◆ **DIRECTIONS FOR THIS TASK**
Transcribe exactly everything in the data below from the line containing "5. Are the operands" down to the line containing "6. Pool sequence.", both lines included and nothing further.

(INFORMATION)

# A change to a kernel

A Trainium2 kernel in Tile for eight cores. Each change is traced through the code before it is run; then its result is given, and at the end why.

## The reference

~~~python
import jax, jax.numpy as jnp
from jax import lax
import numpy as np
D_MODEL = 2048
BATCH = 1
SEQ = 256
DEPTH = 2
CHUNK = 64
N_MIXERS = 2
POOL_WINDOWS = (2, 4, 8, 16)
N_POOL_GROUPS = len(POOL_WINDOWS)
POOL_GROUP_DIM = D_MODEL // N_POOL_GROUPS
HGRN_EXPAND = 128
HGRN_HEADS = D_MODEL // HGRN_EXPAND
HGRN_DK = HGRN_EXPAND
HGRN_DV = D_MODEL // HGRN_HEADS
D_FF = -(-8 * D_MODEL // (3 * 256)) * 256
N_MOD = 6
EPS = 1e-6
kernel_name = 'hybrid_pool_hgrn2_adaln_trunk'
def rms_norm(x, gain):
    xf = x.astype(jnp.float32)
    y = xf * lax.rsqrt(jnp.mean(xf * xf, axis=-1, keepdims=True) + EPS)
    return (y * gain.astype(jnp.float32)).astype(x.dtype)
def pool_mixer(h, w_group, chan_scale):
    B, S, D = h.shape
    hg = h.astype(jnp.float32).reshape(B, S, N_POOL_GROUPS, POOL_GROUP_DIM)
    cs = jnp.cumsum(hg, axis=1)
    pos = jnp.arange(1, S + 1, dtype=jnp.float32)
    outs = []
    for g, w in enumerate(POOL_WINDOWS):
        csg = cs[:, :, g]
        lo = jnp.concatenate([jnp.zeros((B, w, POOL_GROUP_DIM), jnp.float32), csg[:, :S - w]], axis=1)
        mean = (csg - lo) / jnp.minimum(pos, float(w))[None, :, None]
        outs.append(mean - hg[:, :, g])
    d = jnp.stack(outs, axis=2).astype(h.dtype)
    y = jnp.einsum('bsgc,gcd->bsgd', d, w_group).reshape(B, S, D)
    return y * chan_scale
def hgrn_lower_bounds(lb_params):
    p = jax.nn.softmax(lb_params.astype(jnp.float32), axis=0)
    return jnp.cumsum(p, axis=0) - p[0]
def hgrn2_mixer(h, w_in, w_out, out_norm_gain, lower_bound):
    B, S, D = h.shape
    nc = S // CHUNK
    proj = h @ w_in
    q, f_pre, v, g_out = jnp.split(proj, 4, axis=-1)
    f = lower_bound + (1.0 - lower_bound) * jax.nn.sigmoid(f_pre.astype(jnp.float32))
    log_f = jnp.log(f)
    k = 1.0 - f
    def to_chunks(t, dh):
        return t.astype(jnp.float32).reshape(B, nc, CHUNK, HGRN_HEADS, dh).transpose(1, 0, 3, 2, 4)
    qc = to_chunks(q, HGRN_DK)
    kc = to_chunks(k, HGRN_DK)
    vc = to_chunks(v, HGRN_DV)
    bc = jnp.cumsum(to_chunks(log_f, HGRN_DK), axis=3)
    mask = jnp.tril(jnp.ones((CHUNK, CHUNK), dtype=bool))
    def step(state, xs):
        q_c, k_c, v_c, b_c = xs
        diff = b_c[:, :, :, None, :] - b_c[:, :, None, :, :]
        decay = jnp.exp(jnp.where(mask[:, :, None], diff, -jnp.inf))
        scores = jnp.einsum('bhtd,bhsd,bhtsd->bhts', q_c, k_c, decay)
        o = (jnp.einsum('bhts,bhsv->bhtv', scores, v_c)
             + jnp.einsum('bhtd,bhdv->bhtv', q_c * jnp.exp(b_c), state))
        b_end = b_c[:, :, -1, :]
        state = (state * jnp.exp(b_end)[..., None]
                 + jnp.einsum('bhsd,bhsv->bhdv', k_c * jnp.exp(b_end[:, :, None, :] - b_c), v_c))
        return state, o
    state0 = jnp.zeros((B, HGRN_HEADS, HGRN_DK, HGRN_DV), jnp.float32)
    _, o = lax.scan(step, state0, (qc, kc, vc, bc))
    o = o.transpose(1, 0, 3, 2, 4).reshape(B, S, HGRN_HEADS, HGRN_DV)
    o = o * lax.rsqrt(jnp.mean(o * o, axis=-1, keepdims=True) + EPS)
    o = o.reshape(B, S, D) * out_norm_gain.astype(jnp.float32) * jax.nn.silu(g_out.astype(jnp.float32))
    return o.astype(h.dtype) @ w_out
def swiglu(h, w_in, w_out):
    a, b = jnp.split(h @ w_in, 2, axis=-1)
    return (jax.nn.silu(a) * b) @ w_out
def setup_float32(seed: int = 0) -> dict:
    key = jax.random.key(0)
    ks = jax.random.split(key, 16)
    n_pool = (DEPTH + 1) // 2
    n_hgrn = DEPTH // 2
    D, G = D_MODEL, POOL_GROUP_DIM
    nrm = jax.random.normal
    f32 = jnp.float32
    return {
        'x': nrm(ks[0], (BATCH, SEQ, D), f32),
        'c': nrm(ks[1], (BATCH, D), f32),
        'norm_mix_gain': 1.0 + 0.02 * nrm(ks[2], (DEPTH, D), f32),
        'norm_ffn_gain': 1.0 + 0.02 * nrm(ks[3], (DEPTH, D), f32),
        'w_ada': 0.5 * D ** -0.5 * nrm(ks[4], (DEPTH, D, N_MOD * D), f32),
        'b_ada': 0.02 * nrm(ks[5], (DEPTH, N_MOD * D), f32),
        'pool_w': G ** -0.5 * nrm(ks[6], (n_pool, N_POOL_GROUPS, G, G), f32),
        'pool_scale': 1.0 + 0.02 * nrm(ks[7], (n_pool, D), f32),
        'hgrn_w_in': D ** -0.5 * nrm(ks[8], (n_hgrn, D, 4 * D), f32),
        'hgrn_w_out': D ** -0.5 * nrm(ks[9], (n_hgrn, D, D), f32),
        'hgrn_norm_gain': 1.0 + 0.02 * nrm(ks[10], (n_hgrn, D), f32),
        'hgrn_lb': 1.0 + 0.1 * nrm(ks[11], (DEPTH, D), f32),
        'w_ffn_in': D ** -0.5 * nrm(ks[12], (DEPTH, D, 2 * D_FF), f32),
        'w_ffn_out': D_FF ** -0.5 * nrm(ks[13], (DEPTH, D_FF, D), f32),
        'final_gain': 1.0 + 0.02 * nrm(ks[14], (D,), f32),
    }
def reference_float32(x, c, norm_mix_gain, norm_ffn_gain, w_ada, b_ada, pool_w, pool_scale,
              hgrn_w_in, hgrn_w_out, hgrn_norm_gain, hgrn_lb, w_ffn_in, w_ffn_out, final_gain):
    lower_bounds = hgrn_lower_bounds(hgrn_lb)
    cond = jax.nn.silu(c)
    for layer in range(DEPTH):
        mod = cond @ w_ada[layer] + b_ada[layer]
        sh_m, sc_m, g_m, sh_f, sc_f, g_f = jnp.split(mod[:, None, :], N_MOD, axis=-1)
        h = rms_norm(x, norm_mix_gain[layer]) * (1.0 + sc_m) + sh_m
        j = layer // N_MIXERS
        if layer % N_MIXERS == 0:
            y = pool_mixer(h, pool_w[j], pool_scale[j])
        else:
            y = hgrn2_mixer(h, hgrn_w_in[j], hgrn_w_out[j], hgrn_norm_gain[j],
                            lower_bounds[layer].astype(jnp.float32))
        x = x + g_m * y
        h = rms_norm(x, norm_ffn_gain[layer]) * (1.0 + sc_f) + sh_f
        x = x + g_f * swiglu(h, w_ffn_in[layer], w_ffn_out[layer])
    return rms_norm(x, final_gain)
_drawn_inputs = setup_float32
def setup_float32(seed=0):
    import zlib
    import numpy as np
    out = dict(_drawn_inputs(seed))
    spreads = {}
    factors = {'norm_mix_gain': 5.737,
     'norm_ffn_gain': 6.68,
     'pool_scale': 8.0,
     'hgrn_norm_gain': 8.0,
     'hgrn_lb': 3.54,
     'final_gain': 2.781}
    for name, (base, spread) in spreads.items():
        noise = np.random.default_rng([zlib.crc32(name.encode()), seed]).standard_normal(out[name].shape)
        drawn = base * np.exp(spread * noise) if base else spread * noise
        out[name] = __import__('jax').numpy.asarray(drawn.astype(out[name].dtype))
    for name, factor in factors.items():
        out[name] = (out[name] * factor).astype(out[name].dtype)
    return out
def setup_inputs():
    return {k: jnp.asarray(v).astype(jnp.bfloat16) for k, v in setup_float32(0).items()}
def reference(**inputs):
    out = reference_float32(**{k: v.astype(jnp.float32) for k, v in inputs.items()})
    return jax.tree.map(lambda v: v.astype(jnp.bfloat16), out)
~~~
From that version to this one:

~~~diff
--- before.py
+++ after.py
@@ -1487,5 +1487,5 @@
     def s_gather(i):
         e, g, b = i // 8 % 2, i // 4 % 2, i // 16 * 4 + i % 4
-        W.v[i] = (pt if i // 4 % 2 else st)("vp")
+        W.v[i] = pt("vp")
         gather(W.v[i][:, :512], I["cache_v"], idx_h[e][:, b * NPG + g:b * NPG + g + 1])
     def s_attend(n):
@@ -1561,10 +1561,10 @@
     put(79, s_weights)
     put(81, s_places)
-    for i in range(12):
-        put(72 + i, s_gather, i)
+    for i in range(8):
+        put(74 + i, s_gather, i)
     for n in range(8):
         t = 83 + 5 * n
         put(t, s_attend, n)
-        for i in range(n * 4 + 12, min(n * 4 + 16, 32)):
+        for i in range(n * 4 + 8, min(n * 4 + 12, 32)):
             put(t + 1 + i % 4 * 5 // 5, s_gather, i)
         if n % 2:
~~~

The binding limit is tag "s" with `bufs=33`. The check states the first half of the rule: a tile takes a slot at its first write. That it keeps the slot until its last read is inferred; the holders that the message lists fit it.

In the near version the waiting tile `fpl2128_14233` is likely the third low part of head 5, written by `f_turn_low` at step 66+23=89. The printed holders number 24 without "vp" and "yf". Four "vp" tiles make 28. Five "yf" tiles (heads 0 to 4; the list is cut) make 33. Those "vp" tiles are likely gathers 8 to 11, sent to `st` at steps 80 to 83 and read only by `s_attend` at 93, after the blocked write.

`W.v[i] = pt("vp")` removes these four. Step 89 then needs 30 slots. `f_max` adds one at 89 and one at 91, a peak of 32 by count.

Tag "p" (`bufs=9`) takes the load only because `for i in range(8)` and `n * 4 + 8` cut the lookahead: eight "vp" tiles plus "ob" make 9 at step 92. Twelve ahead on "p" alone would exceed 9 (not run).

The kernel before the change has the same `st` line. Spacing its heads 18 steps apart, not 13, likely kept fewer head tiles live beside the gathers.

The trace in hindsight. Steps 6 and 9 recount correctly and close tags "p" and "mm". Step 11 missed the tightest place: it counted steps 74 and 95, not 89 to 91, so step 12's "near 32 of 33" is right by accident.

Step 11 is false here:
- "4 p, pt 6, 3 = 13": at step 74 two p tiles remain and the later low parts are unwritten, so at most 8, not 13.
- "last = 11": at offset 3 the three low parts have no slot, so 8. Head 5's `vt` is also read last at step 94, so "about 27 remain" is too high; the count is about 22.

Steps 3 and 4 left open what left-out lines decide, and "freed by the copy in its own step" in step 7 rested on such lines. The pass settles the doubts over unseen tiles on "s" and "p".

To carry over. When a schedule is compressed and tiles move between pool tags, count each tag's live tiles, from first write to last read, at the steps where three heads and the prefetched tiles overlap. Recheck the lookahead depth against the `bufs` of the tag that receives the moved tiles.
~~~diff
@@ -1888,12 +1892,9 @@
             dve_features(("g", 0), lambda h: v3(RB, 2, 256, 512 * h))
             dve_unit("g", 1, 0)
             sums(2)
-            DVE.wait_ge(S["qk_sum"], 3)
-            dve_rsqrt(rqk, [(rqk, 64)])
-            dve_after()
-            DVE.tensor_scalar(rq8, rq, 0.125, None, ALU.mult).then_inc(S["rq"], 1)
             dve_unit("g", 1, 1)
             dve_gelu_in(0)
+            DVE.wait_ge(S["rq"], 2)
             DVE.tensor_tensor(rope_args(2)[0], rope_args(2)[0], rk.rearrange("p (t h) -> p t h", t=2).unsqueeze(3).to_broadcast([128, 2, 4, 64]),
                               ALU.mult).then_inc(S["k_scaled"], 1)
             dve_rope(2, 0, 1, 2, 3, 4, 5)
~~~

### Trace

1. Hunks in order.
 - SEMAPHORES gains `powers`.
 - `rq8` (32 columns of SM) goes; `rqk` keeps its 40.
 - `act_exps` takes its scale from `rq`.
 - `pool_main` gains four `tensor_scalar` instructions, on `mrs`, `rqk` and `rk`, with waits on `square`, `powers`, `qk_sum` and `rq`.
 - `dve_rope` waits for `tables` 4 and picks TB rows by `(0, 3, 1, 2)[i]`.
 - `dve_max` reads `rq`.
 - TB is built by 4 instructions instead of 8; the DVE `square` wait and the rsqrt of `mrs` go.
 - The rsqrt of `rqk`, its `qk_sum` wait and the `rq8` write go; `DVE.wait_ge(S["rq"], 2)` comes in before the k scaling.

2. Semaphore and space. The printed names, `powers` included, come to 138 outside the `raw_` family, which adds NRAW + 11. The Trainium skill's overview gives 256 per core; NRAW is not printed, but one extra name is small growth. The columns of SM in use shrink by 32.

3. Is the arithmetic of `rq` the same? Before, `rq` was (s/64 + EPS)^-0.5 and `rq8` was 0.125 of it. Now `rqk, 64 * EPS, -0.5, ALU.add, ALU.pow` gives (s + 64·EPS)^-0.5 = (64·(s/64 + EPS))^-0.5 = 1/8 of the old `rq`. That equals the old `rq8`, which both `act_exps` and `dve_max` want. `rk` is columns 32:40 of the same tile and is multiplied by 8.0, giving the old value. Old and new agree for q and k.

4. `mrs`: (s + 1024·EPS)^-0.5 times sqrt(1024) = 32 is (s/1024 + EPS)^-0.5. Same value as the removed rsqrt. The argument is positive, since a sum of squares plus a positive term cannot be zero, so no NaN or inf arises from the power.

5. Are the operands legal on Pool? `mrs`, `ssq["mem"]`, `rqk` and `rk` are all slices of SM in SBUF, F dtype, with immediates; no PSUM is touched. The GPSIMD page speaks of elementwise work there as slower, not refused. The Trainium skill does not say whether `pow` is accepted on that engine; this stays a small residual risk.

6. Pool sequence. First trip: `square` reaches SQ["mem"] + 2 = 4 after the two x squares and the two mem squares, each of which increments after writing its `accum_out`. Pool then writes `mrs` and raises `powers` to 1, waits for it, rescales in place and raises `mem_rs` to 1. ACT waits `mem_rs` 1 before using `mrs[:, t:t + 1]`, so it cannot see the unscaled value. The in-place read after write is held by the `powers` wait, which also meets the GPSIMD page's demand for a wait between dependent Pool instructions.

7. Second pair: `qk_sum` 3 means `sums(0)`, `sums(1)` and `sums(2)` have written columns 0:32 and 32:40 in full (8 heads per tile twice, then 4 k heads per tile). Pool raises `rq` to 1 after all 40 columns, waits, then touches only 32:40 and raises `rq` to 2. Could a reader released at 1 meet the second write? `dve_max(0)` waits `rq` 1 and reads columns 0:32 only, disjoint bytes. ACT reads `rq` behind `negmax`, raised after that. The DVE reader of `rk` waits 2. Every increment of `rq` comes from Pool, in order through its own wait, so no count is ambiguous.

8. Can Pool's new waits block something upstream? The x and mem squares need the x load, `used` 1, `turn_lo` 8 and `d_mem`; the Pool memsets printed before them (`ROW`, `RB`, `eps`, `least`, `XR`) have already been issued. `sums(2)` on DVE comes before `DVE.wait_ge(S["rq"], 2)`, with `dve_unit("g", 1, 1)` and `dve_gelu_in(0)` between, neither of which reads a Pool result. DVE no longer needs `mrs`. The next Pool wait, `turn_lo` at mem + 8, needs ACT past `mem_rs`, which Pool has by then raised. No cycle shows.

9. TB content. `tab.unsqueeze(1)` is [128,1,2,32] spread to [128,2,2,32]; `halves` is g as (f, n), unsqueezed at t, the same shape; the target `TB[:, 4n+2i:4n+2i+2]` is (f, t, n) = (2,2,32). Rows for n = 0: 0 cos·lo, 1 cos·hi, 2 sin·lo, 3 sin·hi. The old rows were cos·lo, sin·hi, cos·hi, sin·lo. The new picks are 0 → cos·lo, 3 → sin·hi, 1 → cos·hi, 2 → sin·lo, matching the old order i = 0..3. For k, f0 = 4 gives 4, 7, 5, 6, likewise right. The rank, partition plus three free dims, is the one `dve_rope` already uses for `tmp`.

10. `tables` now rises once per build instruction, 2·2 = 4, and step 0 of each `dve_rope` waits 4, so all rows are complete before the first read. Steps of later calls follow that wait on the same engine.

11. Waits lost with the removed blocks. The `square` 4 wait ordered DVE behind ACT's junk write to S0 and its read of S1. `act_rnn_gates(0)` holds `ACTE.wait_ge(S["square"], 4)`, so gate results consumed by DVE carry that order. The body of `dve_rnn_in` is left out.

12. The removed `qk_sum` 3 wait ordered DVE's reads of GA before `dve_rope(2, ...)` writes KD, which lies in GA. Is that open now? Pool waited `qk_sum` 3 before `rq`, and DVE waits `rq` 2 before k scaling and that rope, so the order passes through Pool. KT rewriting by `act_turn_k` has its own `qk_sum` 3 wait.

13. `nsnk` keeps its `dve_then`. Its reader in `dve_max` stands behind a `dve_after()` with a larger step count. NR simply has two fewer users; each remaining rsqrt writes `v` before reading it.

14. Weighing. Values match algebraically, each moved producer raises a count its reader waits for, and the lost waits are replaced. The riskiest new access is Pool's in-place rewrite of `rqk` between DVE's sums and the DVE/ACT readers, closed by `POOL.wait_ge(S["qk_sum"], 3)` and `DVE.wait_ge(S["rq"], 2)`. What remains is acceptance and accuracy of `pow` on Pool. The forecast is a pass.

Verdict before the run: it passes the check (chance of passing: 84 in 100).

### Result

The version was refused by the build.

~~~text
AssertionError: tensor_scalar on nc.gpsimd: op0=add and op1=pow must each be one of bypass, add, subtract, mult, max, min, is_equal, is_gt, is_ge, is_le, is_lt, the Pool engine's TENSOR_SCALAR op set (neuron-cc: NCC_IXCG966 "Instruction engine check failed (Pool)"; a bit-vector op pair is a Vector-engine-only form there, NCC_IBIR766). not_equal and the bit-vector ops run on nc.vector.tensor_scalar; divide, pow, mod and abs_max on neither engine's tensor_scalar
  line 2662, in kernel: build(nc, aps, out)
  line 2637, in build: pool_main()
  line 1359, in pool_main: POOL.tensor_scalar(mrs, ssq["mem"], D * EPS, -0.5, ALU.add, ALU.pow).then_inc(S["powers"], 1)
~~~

(End INFORMATION)

◆ **OUTPUT**
5. Are the operands legal on Pool? `mrs`, `ssq["mem"]`, `rqk` and `rk` are all slices of SM in SBUF, F dtype, with immediates; no PSUM is touched. The GPSIMD page speaks of elementwise work there as slower, not refused. The Trainium skill does not say whether `pow` is accepted on that engine; this stays a small residual risk.

6. Pool sequence. First trip: `square` reaches SQ["mem"] + 2 = 4 after the two x squares and the two mem squares, each of which increments after writing its `accum_out`. Pool then writes `mrs` and raises `powers` to 1, waits for it, rescales in place and raises `mem_rs` to 1. ACT waits `mem_rs` 1 before using `mrs[:, t:t + 1]`, so it cannot see the unscaled value. The in-place read after write is held by the `powers` wait, which also meets the GPSIMD page's demand for a wait between dependent Pool instructions.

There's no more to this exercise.